▸ **WHAT IS NEEDED**
Which lines of the listing hold the string "forms"? Copy those lines.

*** RECORDED INFORMATION ***

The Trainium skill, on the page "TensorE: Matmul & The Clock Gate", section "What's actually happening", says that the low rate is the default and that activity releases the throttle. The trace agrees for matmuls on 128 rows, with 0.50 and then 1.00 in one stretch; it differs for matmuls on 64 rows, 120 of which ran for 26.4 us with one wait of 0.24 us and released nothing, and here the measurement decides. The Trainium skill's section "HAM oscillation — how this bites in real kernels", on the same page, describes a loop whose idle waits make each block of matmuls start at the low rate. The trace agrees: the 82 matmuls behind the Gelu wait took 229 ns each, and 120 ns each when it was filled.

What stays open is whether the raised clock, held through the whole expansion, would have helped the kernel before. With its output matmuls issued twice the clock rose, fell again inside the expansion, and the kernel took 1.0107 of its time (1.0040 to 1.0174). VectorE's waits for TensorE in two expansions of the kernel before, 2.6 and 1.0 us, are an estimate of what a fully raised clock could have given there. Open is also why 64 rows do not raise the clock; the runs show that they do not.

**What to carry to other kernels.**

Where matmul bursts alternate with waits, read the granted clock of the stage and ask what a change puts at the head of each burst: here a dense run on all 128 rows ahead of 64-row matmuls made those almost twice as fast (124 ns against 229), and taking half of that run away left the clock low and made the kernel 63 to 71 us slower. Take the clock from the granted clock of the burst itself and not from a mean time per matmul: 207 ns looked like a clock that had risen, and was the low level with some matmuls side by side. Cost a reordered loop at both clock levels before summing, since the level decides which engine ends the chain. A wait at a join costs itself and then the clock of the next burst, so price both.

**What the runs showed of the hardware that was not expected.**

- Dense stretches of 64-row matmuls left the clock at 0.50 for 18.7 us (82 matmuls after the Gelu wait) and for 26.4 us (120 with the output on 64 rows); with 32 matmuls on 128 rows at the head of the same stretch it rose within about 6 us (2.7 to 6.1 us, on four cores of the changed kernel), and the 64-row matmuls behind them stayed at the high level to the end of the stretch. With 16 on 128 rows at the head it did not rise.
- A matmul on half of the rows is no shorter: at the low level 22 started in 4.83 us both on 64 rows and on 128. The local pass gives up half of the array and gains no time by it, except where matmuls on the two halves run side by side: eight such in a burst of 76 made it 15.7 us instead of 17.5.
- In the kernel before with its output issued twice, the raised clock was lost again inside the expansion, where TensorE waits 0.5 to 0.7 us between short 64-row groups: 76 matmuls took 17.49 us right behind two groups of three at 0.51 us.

*** End of RECORDED INFORMATION ***
*** RECORDED INFORMATION ***

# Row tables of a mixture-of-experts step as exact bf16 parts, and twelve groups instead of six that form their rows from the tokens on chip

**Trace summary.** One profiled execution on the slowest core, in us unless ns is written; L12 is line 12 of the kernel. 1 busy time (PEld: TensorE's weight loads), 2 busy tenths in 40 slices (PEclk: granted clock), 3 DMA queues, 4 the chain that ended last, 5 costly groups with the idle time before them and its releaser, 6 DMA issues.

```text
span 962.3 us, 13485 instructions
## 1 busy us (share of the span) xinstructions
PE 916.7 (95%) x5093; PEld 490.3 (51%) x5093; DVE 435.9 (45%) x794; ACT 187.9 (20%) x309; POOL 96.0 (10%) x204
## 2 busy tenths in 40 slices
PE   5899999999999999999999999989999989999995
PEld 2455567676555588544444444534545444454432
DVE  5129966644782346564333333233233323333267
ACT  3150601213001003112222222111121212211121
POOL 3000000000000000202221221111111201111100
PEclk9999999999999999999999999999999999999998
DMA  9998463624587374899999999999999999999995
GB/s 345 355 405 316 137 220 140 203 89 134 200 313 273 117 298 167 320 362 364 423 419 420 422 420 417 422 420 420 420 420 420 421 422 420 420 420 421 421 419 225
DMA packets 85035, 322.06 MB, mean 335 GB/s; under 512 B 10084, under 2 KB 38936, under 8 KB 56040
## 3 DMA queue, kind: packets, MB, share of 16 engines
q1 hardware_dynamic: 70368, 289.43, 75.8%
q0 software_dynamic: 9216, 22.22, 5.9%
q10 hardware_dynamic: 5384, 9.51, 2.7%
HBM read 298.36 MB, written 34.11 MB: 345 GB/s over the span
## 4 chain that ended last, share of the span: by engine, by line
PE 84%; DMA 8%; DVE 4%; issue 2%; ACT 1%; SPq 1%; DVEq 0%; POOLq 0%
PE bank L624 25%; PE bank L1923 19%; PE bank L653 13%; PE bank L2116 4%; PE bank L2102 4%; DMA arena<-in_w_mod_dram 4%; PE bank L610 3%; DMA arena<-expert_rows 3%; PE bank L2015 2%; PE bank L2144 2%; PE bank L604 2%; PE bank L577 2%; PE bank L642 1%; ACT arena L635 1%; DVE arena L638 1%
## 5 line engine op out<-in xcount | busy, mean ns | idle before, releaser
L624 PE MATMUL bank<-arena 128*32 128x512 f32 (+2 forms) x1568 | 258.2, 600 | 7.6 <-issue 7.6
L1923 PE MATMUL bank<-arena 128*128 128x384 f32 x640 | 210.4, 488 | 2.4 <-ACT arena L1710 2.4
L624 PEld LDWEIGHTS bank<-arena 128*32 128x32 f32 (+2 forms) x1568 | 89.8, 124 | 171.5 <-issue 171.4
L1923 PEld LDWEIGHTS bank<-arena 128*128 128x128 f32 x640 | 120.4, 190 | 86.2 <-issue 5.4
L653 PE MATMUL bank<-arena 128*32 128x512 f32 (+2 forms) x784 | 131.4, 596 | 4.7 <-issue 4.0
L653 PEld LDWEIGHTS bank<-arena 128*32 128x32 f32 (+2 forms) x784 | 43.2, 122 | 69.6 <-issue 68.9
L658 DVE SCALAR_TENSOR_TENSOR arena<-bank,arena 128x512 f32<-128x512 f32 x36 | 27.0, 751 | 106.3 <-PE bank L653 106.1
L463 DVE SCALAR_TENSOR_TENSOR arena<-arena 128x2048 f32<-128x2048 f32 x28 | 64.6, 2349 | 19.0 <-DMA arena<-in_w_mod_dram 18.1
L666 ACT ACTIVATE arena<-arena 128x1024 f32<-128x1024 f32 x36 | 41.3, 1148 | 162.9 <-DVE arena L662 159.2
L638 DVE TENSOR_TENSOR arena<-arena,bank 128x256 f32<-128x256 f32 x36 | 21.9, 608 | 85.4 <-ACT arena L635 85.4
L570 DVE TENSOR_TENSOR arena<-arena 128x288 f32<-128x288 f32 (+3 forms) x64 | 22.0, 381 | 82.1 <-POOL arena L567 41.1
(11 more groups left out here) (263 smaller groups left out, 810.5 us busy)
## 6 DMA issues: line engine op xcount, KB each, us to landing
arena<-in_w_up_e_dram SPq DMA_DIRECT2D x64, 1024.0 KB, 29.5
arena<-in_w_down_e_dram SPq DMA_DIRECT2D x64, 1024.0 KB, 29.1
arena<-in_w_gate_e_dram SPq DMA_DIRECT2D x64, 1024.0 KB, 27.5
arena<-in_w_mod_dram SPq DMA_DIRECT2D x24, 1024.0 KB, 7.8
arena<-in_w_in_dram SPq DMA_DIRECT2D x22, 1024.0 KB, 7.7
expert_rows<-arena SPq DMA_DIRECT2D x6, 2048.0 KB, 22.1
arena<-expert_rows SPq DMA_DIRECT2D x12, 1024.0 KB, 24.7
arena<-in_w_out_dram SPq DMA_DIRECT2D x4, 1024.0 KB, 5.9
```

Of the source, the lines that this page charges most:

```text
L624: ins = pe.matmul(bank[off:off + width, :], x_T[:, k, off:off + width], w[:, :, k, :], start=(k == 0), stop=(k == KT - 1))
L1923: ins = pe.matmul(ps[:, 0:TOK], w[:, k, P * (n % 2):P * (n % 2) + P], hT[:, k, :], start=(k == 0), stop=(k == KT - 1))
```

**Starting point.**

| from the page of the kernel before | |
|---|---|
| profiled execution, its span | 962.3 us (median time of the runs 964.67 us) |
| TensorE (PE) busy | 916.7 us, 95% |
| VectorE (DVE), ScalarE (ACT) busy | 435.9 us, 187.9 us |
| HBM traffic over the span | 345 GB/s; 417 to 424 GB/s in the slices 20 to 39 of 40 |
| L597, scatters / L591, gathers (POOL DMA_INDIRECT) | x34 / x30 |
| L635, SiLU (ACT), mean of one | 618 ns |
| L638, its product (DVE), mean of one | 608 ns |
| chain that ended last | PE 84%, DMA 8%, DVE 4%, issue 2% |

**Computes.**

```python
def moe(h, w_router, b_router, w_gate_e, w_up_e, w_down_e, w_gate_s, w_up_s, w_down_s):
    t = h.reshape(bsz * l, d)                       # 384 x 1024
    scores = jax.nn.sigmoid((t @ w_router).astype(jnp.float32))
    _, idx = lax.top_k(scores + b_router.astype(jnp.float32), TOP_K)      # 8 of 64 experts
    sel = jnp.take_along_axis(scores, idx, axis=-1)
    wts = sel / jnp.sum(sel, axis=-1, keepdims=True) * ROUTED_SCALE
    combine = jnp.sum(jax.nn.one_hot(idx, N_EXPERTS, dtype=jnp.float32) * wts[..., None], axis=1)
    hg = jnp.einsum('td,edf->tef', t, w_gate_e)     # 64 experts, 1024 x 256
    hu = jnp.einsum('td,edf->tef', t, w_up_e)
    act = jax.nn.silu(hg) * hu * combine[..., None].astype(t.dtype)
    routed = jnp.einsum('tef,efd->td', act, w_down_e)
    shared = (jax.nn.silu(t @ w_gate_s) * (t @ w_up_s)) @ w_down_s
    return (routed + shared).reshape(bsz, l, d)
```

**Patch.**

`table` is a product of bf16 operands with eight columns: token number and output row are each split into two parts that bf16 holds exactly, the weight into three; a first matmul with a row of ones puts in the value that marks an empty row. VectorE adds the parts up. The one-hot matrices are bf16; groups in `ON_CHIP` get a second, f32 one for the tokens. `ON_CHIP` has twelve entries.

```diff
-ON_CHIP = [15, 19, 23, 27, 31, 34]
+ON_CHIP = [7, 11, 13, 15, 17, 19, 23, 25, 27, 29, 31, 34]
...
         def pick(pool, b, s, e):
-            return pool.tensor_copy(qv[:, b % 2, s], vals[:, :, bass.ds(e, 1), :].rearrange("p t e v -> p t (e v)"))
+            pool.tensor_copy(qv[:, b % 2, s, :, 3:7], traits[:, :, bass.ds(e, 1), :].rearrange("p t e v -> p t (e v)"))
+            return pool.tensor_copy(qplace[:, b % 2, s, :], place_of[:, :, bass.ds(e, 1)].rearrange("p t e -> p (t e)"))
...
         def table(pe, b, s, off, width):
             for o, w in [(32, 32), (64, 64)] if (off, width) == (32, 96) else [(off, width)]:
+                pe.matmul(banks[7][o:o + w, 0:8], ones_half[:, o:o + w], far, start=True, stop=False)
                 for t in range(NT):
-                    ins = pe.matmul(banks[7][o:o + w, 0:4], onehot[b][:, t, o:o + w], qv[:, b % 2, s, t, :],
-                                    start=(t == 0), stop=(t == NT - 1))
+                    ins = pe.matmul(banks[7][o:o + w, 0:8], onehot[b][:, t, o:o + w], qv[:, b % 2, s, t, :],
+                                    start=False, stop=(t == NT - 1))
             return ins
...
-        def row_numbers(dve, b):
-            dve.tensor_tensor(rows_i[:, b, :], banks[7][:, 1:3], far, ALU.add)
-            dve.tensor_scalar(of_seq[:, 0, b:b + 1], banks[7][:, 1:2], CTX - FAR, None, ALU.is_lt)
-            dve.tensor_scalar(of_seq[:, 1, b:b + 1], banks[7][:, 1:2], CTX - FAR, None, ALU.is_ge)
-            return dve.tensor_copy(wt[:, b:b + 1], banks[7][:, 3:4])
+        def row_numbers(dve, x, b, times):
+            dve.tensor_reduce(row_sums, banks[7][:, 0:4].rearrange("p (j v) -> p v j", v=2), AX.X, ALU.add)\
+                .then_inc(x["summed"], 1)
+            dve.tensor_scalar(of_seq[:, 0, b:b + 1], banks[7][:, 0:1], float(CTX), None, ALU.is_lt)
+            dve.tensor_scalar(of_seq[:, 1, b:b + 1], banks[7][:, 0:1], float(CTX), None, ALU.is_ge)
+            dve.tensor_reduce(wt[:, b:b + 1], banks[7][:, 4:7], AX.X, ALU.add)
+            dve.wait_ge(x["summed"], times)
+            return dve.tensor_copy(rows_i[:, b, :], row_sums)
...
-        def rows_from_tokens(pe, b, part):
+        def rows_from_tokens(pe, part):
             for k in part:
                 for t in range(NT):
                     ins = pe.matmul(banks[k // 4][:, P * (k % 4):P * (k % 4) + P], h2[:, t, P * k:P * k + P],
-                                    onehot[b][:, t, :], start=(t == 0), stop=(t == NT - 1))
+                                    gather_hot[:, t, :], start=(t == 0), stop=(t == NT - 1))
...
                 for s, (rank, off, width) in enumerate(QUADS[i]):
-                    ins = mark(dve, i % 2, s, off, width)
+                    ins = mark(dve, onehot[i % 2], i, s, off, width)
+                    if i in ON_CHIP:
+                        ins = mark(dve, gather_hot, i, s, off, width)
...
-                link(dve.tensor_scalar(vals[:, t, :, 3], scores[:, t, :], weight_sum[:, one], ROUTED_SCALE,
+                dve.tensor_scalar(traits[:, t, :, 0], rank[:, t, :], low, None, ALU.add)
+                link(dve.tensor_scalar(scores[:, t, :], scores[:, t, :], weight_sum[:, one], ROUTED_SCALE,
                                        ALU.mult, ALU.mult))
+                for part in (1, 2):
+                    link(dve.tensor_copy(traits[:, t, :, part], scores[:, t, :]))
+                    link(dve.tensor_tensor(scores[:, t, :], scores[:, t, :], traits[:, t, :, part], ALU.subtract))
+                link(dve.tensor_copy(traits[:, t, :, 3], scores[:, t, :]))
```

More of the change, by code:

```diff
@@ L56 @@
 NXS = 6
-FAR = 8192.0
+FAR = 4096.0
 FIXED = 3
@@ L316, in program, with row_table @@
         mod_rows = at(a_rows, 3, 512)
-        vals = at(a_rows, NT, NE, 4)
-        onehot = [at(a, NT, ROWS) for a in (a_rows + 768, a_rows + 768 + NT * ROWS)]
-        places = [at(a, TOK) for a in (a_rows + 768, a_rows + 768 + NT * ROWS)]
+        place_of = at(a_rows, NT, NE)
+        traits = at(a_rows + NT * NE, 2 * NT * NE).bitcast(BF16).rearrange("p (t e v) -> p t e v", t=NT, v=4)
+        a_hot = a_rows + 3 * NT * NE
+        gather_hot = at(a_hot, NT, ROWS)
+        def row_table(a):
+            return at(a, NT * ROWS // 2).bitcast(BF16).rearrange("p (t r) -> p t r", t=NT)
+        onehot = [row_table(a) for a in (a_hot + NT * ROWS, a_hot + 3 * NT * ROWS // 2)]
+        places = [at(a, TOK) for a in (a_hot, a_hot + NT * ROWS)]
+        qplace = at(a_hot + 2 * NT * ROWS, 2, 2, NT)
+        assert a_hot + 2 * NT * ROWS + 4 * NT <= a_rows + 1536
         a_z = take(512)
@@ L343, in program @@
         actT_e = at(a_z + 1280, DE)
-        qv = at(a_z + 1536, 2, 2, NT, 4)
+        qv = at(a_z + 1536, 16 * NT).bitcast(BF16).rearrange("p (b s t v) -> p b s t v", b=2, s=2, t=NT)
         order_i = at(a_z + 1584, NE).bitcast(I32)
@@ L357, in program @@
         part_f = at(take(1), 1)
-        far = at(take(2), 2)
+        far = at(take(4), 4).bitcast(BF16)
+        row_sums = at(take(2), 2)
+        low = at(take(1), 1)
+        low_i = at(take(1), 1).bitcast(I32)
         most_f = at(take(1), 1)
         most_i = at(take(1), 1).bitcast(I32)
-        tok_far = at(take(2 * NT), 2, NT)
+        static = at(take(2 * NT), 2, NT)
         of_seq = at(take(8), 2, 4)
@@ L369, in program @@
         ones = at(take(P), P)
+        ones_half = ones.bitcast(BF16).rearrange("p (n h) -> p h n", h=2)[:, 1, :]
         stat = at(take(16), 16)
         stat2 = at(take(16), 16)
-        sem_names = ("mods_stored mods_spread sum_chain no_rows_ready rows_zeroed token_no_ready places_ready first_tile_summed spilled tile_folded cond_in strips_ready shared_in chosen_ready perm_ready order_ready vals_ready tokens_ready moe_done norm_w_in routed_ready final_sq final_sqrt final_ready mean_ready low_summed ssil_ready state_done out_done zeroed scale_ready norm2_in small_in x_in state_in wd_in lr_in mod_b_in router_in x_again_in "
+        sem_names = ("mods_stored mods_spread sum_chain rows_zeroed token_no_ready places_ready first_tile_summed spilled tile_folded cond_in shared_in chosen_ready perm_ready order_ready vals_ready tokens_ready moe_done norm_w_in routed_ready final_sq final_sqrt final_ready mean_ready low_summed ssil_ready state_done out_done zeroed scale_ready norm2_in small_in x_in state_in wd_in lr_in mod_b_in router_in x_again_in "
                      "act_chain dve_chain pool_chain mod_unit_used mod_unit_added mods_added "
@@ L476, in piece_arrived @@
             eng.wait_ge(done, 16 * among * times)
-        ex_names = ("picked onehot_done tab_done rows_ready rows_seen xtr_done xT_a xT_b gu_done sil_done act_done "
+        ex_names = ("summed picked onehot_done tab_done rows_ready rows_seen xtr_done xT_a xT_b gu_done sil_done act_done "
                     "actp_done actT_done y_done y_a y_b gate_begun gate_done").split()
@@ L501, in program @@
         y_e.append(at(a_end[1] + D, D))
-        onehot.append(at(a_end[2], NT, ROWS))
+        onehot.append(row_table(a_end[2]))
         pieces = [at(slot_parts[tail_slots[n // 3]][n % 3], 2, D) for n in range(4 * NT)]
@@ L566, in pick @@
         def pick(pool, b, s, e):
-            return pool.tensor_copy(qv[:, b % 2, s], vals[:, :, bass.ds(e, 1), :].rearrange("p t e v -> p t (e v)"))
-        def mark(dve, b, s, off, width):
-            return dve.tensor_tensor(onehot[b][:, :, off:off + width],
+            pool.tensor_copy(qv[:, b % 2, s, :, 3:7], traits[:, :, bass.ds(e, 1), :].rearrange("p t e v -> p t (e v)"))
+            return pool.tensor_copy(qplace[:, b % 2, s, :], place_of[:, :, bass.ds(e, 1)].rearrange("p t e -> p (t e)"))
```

*** End of RECORDED INFORMATION ***
*** RECORDED INFORMATION ***

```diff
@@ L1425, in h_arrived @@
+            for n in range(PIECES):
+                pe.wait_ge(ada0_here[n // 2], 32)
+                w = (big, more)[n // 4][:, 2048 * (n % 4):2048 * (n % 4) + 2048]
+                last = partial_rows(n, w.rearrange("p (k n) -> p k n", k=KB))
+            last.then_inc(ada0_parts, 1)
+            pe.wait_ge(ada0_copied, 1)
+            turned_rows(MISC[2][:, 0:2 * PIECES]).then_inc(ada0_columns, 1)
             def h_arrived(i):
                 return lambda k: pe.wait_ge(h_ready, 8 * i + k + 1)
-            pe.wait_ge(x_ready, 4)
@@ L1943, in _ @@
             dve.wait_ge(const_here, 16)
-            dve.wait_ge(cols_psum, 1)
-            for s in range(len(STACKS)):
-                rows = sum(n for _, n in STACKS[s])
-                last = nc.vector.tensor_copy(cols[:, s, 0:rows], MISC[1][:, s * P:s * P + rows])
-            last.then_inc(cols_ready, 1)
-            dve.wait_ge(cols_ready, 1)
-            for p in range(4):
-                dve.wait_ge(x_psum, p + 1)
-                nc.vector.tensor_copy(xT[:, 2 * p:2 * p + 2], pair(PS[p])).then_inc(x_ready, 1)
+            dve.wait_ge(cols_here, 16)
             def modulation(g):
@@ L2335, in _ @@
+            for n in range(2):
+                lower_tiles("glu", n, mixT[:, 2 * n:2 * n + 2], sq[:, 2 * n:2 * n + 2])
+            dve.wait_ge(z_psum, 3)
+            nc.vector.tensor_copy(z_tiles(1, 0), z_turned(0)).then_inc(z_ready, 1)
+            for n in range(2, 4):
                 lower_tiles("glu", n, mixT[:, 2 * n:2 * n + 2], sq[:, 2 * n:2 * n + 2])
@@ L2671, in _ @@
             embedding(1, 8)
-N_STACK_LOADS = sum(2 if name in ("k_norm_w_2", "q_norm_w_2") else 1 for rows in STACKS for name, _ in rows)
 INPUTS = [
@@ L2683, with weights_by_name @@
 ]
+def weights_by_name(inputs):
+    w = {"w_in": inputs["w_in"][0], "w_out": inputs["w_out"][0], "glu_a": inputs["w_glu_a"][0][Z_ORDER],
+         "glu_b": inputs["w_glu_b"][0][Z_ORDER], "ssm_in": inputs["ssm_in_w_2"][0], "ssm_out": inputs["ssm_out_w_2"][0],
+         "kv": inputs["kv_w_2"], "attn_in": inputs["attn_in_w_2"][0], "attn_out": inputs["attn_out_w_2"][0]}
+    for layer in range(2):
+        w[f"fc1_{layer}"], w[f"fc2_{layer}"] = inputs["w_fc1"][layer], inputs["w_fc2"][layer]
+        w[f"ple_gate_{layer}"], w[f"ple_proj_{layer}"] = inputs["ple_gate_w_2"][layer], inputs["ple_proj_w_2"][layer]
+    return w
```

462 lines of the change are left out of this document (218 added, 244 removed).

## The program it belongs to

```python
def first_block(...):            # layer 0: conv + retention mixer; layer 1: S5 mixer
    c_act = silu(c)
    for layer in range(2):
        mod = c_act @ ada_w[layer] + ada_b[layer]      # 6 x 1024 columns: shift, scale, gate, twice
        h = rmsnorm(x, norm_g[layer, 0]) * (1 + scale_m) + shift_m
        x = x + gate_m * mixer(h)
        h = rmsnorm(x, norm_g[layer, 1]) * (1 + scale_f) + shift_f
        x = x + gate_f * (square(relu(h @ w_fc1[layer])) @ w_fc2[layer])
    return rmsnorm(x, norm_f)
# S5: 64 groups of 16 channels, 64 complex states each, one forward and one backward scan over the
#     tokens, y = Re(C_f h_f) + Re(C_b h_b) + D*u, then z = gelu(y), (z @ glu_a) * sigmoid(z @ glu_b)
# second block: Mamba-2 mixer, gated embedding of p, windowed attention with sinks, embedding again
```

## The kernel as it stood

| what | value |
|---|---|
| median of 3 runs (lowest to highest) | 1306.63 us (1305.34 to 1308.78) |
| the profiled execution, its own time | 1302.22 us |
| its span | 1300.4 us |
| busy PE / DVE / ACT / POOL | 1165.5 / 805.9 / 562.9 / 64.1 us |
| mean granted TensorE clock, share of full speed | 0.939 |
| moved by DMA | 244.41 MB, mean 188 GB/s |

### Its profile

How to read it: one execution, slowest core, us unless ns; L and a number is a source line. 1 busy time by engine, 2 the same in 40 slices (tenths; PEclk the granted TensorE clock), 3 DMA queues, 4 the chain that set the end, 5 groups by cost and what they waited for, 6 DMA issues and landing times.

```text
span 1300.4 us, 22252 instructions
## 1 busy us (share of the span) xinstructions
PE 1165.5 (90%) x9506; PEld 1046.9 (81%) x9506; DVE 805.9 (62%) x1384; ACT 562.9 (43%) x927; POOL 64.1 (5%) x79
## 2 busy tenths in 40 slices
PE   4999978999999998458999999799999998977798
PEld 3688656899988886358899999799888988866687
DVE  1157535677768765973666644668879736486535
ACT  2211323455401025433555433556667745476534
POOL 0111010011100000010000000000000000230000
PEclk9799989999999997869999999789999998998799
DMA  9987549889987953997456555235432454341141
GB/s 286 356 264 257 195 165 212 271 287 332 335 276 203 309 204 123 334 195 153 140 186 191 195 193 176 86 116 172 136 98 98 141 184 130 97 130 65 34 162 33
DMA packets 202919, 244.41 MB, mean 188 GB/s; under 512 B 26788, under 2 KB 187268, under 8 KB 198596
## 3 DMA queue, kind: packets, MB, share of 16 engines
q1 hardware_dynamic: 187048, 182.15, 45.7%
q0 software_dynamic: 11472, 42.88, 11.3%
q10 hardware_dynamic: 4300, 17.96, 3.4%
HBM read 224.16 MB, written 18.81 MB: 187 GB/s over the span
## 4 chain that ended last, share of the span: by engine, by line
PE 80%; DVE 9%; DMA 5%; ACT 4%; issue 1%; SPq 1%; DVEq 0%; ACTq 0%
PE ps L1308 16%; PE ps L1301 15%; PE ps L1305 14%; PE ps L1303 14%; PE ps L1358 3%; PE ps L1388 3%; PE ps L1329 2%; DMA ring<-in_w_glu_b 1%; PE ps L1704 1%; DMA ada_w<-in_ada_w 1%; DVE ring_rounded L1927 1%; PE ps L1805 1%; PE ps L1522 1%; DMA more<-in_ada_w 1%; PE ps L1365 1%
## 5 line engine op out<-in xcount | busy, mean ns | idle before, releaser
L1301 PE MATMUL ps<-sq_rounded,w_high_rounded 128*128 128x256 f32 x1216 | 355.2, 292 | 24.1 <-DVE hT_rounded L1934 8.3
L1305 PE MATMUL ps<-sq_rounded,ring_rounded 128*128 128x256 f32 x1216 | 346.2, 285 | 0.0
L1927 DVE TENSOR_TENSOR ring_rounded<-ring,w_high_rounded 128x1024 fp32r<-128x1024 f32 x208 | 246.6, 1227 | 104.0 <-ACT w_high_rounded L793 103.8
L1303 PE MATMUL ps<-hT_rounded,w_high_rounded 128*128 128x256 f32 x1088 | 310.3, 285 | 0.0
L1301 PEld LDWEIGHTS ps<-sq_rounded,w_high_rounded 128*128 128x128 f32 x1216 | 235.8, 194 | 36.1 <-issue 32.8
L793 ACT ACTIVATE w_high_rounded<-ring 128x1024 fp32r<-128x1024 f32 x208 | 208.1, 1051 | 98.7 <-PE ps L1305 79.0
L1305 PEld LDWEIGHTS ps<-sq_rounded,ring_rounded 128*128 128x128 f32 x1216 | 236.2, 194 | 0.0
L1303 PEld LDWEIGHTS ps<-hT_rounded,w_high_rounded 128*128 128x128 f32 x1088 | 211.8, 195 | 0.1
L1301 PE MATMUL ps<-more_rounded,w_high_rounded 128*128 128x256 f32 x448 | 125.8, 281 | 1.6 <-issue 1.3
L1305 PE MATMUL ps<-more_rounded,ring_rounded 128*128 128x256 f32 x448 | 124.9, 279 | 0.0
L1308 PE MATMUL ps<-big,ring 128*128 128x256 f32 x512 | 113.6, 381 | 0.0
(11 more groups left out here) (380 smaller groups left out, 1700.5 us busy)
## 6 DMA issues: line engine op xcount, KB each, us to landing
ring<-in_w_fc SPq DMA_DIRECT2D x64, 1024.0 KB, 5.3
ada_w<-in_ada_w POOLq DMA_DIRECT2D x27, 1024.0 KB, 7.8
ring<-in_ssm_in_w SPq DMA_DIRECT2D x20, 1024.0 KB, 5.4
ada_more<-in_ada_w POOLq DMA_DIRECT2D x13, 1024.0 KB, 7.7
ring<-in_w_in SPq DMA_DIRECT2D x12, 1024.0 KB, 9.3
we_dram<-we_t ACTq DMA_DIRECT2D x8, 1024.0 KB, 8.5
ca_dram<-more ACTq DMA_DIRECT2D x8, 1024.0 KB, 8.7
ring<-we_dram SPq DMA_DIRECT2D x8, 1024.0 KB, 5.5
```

*** End of RECORDED INFORMATION ***

▸ **YOUR SOLUTION**
L624 PE MATMUL bank<-arena 128*32 128x512 f32 (+2 forms) x1568 | 258.2, 600 | 7.6 <-issue 7.6
L624 PEld LDWEIGHTS bank<-arena 128*32 128x32 f32 (+2 forms) x1568 | 89.8, 124 | 171.5 <-issue 171.4
L653 PE MATMUL bank<-arena 128*32 128x512 f32 (+2 forms) x784 | 131.4, 596 | 4.7 <-issue 4.0
L653 PEld LDWEIGHTS bank<-arena 128*32 128x32 f32 (+2 forms) x784 | 43.2, 122 | 69.6 <-issue 68.9
L570 DVE TENSOR_TENSOR arena<-arena 128x288 f32<-128x288 f32 (+3 forms) x64 | 22.0, 381 | 82.1 <-POOL arena L567 41.1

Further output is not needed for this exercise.